→ **Records for the task**
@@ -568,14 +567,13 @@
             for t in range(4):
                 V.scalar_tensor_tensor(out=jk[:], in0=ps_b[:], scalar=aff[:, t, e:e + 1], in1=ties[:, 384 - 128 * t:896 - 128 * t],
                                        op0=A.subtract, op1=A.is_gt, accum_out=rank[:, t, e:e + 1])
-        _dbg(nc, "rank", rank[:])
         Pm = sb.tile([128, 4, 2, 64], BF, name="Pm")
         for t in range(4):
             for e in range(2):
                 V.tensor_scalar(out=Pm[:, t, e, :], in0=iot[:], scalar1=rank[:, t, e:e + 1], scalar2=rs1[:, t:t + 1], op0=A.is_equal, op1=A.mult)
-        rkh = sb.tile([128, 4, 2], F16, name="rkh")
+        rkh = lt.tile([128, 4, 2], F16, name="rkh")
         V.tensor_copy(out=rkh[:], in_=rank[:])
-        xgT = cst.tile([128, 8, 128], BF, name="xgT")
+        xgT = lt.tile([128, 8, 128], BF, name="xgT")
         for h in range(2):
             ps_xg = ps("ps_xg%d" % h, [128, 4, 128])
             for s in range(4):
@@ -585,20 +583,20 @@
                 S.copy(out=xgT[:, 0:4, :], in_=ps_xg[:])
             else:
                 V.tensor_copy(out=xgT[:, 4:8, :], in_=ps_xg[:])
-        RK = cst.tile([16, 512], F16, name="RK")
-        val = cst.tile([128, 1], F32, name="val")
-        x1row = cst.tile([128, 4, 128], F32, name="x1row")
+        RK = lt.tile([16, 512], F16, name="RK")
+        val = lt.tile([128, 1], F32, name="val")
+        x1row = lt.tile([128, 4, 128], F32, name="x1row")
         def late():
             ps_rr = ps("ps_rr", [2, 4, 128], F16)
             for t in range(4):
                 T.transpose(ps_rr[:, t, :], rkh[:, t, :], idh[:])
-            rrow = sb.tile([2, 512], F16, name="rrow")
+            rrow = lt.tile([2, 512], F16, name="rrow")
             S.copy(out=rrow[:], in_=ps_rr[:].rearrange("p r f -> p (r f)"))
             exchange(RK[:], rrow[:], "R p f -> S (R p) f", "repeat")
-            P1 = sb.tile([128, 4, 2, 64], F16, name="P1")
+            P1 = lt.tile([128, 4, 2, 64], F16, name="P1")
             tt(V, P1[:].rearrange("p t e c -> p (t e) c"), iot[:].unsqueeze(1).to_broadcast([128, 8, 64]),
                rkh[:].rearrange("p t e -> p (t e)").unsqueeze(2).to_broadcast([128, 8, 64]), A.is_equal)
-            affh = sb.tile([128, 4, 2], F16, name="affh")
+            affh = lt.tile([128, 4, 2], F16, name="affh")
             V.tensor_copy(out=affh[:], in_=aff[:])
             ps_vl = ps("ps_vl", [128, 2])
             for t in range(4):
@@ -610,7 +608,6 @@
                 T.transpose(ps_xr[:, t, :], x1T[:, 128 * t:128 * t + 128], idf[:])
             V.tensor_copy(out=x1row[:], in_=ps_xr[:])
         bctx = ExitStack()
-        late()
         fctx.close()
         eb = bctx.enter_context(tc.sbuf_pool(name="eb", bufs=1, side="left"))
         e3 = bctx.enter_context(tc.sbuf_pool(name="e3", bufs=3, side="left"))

→ **Exercise instructions**
All of the entries above should be transcribed exactly, line for line.

→ **Written answer**
@@ -568,14 +567,13 @@
             for t in range(4):
                 V.scalar_tensor_tensor(out=jk[:], in0=ps_b[:], scalar=aff[:, t, e:e + 1], in1=ties[:, 384 - 128 * t:896 - 128 * t],
                                        op0=A.subtract, op1=A.is_gt, accum_out=rank[:, t, e:e + 1])
-        _dbg(nc, "rank", rank[:])
         Pm = sb.tile([128, 4, 2, 64], BF, name="Pm")
         for t in range(4):
             for e in range(2):
                 V.tensor_scalar(out=Pm[:, t, e, :], in0=iot[:], scalar1=rank[:, t, e:e + 1], scalar2=rs1[:, t:t + 1], op0=A.is_equal, op1=A.mult)
-        rkh = sb.tile([128, 4, 2], F16, name="rkh")
+        rkh = lt.tile([128, 4, 2], F16, name="rkh")
         V.tensor_copy(out=rkh[:], in_=rank[:])
-        xgT = cst.tile([128, 8, 128], BF, name="xgT")
+        xgT = lt.tile([128, 8, 128], BF, name="xgT")
         for h in range(2):
             ps_xg = ps("ps_xg%d" % h, [128, 4, 128])
             for s in range(4):
@@ -585,20 +583,20 @@
                 S.copy(out=xgT[:, 0:4, :], in_=ps_xg[:])
             else:
                 V.tensor_copy(out=xgT[:, 4:8, :], in_=ps_xg[:])
-        RK = cst.tile([16, 512], F16, name="RK")
-        val = cst.tile([128, 1], F32, name="val")
-        x1row = cst.tile([128, 4, 128], F32, name="x1row")
+        RK = lt.tile([16, 512], F16, name="RK")
+        val = lt.tile([128, 1], F32, name="val")
+        x1row = lt.tile([128, 4, 128], F32, name="x1row")
         def late():
             ps_rr = ps("ps_rr", [2, 4, 128], F16)
             for t in range(4):
                 T.transpose(ps_rr[:, t, :], rkh[:, t, :], idh[:])
-            rrow = sb.tile([2, 512], F16, name="rrow")
+            rrow = lt.tile([2, 512], F16, name="rrow")
             S.copy(out=rrow[:], in_=ps_rr[:].rearrange("p r f -> p (r f)"))
             exchange(RK[:], rrow[:], "R p f -> S (R p) f", "repeat")
-            P1 = sb.tile([128, 4, 2, 64], F16, name="P1")
+            P1 = lt.tile([128, 4, 2, 64], F16, name="P1")
             tt(V, P1[:].rearrange("p t e c -> p (t e) c"), iot[:].unsqueeze(1).to_broadcast([128, 8, 64]),
                rkh[:].rearrange("p t e -> p (t e)").unsqueeze(2).to_broadcast([128, 8, 64]), A.is_equal)
-            affh = sb.tile([128, 4, 2], F16, name="affh")
+            affh = lt.tile([128, 4, 2], F16, name="affh")
             V.tensor_copy(out=affh[:], in_=aff[:])
             ps_vl = ps("ps_vl", [128, 2])
             for t in range(4):
@@ -610,7 +608,6 @@
                 T.transpose(ps_xr[:, t, :], x1T[:, 128 * t:128 * t + 128], idf[:])
             V.tensor_copy(out=x1row[:], in_=ps_xr[:])
         bctx = ExitStack()
-        late()
         fctx.close()
         eb = bctx.enter_context(tc.sbuf_pool(name="eb", bufs=1, side="left"))
         e3 = bctx.enter_context(tc.sbuf_pool(name="e3", bufs=3, side="left"))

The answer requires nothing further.